• [The problem] One figure is the expected answer: how many lines in the listing contain "first".
________
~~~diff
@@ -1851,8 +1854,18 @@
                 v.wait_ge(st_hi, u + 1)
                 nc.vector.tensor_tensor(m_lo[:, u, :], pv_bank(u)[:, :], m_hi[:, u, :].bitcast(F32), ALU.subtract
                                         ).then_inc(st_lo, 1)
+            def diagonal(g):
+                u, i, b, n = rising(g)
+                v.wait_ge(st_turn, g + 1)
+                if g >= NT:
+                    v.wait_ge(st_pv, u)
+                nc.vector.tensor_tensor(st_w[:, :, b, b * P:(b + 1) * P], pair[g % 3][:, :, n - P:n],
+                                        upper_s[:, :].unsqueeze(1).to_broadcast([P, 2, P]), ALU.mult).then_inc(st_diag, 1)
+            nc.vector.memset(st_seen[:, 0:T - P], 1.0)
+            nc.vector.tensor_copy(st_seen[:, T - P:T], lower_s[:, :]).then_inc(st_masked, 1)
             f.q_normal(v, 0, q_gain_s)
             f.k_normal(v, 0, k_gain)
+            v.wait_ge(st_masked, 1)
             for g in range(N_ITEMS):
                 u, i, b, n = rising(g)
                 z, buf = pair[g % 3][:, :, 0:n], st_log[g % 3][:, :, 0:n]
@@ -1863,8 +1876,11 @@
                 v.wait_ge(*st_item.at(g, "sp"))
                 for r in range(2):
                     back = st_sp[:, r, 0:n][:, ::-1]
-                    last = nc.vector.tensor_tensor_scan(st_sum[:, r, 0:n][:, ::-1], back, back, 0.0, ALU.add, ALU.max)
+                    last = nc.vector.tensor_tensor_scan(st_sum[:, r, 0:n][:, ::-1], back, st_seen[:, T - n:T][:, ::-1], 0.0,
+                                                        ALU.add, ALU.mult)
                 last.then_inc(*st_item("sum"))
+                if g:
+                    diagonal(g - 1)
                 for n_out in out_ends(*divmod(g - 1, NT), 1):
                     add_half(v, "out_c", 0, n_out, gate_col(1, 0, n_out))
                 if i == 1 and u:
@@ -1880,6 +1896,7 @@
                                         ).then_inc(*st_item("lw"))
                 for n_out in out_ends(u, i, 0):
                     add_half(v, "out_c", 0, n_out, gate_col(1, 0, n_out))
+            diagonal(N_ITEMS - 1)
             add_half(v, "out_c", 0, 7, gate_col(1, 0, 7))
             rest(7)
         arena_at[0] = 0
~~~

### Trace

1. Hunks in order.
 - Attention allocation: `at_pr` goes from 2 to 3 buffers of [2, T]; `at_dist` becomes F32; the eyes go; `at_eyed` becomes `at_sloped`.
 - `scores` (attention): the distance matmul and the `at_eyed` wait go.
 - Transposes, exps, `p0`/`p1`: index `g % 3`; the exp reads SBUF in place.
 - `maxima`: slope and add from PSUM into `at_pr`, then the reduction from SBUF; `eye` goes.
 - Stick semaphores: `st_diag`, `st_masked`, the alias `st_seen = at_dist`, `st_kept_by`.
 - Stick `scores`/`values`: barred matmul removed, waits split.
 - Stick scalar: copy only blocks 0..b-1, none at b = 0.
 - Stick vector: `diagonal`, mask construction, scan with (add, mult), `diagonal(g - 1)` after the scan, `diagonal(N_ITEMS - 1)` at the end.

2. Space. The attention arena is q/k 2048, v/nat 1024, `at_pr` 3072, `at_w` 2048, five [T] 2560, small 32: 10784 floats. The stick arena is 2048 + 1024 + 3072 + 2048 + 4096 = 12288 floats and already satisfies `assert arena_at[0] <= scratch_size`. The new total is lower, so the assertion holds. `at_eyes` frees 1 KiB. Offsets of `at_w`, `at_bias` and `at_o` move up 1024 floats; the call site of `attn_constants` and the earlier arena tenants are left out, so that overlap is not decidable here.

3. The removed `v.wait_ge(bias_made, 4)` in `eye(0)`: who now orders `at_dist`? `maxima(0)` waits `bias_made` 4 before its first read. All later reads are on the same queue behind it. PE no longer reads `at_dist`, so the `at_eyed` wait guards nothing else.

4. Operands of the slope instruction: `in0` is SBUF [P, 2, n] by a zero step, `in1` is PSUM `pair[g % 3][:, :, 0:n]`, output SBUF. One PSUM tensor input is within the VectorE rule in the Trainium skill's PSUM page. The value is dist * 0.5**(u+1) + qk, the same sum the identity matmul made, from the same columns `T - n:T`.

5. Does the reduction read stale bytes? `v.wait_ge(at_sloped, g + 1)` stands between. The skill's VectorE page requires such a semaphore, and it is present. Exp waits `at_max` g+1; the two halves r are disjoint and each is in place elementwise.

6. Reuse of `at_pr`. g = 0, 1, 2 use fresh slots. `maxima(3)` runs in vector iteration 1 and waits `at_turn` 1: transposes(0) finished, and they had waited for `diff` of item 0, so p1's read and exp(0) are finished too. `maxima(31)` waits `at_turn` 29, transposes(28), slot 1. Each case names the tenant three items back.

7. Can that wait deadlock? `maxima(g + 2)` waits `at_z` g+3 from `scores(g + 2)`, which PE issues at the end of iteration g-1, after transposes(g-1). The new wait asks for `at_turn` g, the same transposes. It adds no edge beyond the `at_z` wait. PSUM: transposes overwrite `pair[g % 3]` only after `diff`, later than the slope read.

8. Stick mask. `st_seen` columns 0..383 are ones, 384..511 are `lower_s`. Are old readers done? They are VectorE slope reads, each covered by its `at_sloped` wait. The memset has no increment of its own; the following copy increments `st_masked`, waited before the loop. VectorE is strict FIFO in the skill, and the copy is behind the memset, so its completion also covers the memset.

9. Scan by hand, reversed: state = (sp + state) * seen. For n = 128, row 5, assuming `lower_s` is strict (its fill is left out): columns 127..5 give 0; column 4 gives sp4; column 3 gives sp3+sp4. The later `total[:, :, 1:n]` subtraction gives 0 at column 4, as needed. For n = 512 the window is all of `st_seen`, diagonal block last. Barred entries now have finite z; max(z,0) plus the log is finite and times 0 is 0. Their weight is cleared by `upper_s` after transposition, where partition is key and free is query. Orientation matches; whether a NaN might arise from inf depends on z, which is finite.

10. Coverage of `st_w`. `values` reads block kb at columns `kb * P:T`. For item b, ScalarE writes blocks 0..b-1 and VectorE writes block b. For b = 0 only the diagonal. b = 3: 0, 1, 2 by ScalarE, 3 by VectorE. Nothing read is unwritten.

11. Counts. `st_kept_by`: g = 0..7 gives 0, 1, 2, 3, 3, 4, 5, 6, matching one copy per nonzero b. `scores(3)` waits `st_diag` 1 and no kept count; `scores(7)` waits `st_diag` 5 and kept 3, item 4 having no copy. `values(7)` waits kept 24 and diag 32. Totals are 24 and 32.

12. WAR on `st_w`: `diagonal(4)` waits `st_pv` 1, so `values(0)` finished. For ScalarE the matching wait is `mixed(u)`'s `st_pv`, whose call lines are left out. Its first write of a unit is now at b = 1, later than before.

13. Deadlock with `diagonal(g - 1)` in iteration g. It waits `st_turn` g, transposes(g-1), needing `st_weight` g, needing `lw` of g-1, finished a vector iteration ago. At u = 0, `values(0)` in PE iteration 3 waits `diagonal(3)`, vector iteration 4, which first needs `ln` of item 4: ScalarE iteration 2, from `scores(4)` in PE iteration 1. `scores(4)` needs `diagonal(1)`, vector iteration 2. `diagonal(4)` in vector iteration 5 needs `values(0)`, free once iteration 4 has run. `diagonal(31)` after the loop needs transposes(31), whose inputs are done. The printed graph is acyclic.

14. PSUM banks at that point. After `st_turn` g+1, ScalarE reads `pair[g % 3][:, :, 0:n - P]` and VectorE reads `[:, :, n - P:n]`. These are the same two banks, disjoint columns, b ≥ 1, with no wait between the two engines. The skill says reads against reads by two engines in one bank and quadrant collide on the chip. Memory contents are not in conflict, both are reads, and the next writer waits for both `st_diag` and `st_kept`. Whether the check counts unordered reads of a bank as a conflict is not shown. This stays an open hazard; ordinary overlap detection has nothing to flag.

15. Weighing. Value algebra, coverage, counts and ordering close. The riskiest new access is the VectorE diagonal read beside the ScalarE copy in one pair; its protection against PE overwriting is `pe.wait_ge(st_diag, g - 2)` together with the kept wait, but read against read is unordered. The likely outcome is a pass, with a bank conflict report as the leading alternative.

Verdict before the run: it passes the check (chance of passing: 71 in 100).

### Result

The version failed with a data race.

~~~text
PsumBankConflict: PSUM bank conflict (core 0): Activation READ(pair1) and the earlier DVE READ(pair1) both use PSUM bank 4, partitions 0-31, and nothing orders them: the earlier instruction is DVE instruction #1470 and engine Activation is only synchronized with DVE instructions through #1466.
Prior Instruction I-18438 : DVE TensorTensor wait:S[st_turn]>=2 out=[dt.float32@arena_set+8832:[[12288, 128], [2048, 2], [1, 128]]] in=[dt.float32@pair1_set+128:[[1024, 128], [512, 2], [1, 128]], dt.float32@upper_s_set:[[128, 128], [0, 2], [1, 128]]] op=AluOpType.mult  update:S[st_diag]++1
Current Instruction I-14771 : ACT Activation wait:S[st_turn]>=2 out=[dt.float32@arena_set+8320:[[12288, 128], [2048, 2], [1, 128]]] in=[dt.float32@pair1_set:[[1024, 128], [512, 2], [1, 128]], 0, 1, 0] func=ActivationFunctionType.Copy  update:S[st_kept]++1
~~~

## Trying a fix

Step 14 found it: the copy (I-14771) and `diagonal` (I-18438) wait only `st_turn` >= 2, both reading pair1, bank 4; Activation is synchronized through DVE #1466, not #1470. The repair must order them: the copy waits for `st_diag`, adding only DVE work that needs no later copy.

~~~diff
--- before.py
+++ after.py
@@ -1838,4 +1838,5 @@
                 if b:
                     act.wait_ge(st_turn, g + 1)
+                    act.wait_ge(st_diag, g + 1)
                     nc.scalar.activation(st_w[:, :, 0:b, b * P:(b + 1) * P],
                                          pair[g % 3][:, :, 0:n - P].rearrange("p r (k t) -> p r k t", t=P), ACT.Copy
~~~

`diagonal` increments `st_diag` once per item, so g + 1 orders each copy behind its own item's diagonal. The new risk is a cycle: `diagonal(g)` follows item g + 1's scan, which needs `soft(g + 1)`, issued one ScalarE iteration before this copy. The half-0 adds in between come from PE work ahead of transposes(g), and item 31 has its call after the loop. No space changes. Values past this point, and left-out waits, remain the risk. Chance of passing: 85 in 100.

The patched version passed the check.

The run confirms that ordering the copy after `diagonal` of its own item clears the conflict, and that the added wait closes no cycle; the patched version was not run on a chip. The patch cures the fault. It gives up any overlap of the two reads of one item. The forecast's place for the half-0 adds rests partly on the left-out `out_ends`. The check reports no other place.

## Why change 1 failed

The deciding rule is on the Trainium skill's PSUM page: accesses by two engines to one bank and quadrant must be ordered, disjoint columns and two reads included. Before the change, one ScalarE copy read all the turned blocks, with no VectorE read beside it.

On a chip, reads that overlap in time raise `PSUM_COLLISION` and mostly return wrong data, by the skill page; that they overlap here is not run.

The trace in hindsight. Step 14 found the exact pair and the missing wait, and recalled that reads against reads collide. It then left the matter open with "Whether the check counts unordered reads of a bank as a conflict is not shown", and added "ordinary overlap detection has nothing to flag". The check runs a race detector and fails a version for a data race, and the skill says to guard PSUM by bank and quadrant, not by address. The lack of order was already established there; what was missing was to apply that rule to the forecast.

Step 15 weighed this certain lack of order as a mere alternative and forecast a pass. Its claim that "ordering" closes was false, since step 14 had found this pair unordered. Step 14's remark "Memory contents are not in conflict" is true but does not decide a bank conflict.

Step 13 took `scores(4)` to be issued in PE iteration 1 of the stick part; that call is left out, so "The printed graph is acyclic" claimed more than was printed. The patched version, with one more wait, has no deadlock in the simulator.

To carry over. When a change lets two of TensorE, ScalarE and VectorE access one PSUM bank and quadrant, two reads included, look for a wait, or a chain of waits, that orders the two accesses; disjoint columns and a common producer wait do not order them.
________
• [Finished task] 3